→ THE PROBLEM
From the entries below, output the line with "return 1.0 +" and each following line up to and including the line with "nrm(ks[5], (L, 6", exactly as written.

(Records from a dataset)
+ + + + + + +

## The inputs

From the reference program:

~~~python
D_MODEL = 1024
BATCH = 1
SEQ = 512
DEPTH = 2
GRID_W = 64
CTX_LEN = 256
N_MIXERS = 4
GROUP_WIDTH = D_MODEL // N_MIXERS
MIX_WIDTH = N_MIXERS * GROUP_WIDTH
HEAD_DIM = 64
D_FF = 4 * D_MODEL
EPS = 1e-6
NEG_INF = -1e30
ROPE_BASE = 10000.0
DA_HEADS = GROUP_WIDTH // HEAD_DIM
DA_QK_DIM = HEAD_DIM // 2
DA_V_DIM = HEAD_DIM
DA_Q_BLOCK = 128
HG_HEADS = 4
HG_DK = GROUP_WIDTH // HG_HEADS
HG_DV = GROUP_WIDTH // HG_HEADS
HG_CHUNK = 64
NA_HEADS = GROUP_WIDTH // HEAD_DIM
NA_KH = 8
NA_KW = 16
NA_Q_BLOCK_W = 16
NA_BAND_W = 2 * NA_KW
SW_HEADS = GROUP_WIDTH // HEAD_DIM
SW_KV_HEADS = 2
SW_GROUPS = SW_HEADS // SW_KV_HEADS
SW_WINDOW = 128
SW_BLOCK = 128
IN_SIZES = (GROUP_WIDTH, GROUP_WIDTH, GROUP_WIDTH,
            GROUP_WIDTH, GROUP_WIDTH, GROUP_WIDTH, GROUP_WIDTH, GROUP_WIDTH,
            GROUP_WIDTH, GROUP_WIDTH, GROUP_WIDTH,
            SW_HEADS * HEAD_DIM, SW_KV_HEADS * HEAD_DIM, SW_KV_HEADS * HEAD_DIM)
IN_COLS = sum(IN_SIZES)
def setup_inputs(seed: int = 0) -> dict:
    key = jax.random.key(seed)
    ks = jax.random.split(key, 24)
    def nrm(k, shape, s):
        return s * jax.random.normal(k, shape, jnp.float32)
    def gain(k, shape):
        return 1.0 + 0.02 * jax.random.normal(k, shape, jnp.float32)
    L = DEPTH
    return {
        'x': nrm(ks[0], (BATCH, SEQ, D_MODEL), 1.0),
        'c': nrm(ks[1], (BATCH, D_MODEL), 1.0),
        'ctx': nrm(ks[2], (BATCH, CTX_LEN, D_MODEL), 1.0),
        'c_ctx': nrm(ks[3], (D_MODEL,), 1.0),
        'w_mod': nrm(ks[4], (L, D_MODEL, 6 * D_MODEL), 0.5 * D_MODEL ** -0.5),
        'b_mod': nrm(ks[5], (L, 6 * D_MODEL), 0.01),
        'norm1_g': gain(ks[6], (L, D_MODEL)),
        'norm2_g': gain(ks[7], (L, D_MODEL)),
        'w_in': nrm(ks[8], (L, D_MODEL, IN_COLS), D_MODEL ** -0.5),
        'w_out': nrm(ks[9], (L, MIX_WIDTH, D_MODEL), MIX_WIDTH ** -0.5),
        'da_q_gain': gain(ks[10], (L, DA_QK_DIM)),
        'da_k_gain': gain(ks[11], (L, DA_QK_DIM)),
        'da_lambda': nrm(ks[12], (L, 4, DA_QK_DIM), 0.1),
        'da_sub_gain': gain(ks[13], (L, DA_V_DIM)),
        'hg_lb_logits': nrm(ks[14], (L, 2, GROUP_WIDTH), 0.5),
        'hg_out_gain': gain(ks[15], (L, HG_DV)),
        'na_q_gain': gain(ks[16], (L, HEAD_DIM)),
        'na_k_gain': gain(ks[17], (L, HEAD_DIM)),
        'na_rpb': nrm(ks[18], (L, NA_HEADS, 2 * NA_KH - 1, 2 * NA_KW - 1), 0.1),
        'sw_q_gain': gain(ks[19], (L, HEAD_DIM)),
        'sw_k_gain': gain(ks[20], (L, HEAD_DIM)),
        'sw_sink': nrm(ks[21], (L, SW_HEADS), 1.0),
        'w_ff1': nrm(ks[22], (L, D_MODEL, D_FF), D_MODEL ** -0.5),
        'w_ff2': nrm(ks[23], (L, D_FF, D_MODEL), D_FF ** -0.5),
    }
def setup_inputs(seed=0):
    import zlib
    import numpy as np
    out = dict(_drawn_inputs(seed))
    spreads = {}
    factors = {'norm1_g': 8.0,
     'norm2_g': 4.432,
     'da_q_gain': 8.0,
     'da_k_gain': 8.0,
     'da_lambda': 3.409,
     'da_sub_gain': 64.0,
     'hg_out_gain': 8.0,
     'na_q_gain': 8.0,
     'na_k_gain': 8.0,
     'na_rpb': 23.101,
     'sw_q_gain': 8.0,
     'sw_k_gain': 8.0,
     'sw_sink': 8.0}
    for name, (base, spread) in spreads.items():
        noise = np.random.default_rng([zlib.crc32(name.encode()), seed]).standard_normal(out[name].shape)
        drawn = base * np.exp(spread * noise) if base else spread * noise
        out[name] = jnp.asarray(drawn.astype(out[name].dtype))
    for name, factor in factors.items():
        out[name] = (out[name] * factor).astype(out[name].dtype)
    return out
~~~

+ + + + + + +

→ WRITTEN SOLUTION
        return 1.0 + 0.02 * jax.random.normal(k, shape, jnp.float32)
    L = DEPTH
    return {
        'x': nrm(ks[0], (BATCH, SEQ, D_MODEL), 1.0),
        'c': nrm(ks[1], (BATCH, D_MODEL), 1.0),
        'ctx': nrm(ks[2], (BATCH, CTX_LEN, D_MODEL), 1.0),
        'c_ctx': nrm(ks[3], (D_MODEL,), 1.0),
        'w_mod': nrm(ks[4], (L, D_MODEL, 6 * D_MODEL), 0.5 * D_MODEL ** -0.5),
        'b_mod': nrm(ks[5], (L, 6 * D_MODEL), 0.01),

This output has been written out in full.